··· MATERIAL PROVIDED ···

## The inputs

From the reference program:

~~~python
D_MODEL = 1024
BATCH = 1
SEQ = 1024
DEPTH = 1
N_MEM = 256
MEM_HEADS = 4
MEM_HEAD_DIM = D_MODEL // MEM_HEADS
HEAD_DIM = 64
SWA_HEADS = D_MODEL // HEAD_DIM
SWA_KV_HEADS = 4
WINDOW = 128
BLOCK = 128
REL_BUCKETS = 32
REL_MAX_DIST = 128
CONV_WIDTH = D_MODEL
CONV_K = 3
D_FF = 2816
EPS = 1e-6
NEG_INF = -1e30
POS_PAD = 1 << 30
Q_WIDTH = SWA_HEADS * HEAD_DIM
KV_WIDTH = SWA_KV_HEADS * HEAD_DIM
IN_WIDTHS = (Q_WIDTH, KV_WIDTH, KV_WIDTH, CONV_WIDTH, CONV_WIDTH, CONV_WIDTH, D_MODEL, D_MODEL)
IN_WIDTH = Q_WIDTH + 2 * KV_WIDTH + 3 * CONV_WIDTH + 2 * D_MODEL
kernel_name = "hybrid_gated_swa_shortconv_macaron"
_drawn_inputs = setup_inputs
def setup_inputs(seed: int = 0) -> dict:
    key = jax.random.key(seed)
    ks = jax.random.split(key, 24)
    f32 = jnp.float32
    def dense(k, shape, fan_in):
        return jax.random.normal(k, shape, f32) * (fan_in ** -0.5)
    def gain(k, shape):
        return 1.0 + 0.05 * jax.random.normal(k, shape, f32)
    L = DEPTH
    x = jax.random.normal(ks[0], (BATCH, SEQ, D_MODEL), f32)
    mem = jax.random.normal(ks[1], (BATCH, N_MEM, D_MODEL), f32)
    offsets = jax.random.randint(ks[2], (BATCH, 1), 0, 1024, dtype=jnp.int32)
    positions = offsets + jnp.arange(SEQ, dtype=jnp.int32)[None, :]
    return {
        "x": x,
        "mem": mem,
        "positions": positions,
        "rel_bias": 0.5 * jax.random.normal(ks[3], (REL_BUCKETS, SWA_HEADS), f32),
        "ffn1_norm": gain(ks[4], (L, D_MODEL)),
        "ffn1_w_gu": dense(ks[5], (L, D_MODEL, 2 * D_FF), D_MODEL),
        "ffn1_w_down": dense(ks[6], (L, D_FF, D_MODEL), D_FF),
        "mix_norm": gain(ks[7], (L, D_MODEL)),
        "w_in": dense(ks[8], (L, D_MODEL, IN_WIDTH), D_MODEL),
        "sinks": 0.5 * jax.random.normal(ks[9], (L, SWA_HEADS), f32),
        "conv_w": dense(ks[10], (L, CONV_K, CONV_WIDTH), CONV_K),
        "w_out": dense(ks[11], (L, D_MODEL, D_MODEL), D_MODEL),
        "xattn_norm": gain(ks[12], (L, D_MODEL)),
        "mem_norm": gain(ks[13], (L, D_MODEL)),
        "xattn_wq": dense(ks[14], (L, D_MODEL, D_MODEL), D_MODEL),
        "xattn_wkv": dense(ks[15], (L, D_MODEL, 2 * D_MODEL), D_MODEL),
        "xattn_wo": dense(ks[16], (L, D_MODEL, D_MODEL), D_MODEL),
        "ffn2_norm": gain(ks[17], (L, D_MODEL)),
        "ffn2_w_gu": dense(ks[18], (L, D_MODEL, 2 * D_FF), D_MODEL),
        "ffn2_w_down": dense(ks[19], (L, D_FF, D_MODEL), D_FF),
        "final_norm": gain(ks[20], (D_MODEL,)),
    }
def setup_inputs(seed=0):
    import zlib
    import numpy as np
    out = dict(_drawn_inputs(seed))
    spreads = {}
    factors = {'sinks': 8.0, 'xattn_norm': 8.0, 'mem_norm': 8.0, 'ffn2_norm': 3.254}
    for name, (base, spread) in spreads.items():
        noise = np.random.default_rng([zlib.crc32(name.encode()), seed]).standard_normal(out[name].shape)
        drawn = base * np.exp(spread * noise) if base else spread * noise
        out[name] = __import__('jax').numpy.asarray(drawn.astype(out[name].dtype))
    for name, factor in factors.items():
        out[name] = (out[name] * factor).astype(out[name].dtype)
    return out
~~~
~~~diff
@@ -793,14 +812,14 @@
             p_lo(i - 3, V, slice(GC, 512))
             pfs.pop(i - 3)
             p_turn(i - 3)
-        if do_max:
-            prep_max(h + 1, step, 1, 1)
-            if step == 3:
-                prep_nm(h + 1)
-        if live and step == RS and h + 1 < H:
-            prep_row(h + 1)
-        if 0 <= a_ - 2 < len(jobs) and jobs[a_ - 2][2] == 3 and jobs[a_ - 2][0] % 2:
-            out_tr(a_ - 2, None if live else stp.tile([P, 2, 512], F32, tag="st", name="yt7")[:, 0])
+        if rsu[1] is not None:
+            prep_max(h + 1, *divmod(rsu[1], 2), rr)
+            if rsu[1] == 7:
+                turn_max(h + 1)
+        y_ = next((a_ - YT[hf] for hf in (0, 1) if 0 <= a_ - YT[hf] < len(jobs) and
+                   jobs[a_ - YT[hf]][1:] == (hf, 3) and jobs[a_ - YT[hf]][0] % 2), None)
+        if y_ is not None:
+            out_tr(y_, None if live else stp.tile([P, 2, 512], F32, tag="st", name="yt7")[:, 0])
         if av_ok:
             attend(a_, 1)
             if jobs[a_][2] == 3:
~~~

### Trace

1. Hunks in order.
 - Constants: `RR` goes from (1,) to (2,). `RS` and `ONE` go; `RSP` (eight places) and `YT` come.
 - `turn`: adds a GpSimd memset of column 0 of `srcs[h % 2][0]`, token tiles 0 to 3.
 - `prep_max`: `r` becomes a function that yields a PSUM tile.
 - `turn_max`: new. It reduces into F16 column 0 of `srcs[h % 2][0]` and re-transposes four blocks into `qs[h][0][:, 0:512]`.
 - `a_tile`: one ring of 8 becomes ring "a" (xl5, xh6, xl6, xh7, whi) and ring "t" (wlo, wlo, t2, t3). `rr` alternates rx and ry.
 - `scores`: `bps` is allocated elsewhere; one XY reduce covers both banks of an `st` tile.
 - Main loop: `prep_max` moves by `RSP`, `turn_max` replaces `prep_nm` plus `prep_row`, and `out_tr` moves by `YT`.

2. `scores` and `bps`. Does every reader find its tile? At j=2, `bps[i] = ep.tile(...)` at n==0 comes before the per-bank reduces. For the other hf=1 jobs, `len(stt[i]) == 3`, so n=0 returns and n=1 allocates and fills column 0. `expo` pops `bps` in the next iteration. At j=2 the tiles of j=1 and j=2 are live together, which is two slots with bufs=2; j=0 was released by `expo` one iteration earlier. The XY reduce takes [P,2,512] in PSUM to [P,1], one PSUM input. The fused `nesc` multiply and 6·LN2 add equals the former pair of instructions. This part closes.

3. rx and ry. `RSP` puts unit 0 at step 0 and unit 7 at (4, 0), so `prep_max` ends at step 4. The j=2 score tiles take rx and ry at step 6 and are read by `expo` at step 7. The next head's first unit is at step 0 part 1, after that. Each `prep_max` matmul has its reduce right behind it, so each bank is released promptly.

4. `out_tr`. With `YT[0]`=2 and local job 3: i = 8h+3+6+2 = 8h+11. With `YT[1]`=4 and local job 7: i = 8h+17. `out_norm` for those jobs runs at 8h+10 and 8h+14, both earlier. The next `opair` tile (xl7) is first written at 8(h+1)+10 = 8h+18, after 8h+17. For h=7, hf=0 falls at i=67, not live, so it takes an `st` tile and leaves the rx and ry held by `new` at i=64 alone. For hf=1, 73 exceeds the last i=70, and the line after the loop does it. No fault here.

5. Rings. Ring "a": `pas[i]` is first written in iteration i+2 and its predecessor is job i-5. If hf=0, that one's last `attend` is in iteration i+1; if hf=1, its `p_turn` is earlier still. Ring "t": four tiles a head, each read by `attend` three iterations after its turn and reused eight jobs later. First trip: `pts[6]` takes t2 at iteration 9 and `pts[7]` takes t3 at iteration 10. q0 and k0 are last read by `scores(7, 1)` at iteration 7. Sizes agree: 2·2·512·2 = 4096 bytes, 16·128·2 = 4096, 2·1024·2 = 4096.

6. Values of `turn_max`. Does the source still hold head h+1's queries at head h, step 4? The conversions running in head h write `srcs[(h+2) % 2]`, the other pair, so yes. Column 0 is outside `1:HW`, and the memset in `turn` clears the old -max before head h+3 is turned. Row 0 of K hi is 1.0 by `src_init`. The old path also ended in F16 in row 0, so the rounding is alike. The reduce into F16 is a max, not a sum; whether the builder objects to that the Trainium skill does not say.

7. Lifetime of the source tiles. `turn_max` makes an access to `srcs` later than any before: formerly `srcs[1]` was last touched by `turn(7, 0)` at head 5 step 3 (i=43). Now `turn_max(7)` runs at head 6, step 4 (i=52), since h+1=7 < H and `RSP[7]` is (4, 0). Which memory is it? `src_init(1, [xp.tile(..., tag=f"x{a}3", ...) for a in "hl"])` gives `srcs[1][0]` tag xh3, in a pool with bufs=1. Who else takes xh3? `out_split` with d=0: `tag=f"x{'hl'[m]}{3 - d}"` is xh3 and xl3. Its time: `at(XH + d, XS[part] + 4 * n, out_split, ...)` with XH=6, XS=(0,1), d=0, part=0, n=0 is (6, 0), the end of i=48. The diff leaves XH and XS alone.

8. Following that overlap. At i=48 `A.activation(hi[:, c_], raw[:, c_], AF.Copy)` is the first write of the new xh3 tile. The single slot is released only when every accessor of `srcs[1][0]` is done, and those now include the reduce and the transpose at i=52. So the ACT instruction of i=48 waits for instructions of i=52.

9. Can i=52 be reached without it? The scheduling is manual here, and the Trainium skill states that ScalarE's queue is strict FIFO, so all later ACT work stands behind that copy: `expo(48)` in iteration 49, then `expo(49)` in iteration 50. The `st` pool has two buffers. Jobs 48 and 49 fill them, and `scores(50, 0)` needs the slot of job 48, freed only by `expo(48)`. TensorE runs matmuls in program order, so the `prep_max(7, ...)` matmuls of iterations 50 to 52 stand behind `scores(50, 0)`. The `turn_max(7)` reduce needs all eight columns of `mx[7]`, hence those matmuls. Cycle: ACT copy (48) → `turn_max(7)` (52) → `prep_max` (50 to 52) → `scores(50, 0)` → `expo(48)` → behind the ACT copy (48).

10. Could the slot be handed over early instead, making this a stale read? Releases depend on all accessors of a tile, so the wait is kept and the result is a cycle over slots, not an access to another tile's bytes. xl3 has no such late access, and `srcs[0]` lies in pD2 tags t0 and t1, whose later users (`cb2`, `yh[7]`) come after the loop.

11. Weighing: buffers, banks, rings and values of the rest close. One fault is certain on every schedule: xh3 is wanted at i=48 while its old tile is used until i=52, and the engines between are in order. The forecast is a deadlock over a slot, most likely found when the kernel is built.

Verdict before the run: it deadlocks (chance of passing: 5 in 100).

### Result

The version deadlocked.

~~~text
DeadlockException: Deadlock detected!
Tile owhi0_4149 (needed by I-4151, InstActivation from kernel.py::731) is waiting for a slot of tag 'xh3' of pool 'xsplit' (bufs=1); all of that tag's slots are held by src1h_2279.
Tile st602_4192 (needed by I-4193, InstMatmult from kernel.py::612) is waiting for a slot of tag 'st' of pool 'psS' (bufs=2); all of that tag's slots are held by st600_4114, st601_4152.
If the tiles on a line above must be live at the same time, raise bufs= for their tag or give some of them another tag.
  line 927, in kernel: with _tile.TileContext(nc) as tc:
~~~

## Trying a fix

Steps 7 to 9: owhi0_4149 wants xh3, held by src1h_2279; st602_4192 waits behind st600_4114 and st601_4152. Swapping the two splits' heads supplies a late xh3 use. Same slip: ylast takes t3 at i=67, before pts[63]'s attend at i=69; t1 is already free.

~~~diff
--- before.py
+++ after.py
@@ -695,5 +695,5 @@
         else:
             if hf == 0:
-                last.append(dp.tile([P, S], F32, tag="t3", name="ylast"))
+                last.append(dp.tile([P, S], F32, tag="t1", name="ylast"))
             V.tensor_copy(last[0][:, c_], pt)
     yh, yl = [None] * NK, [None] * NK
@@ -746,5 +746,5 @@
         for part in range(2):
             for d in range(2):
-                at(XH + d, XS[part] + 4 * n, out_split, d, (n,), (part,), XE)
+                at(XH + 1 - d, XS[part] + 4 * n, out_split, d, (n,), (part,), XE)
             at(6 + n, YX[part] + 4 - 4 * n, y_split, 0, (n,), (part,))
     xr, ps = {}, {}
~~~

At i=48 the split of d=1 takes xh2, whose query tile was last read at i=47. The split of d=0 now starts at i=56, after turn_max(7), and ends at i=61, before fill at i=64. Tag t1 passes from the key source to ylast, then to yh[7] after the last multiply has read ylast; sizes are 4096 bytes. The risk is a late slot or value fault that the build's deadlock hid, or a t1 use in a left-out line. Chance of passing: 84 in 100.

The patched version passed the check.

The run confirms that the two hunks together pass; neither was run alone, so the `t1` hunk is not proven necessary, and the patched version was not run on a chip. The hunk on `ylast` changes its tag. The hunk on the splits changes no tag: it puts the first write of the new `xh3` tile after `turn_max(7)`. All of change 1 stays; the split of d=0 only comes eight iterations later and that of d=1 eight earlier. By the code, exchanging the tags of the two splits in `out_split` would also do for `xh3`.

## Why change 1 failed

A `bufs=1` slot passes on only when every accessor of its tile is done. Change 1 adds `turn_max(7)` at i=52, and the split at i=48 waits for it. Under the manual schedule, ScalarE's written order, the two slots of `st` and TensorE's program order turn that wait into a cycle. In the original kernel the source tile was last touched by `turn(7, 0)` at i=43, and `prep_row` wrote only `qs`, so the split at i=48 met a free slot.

···

* TASK: From the records above, give again exactly the lines running from the line with "Tile st602_4192 (needed" to the line with "If the tiles", inclusive.

* ANSWER SPACE:
Tile st602_4192 (needed by I-4193, InstMatmult from kernel.py::612) is waiting for a slot of tag 'st' of pool 'psS' (bufs=2); all of that tag's slots are held by st600_4114, st601_4152.
If the tiles on a line above must be live at the same time, raise bufs= for their tag or give some of them another tag.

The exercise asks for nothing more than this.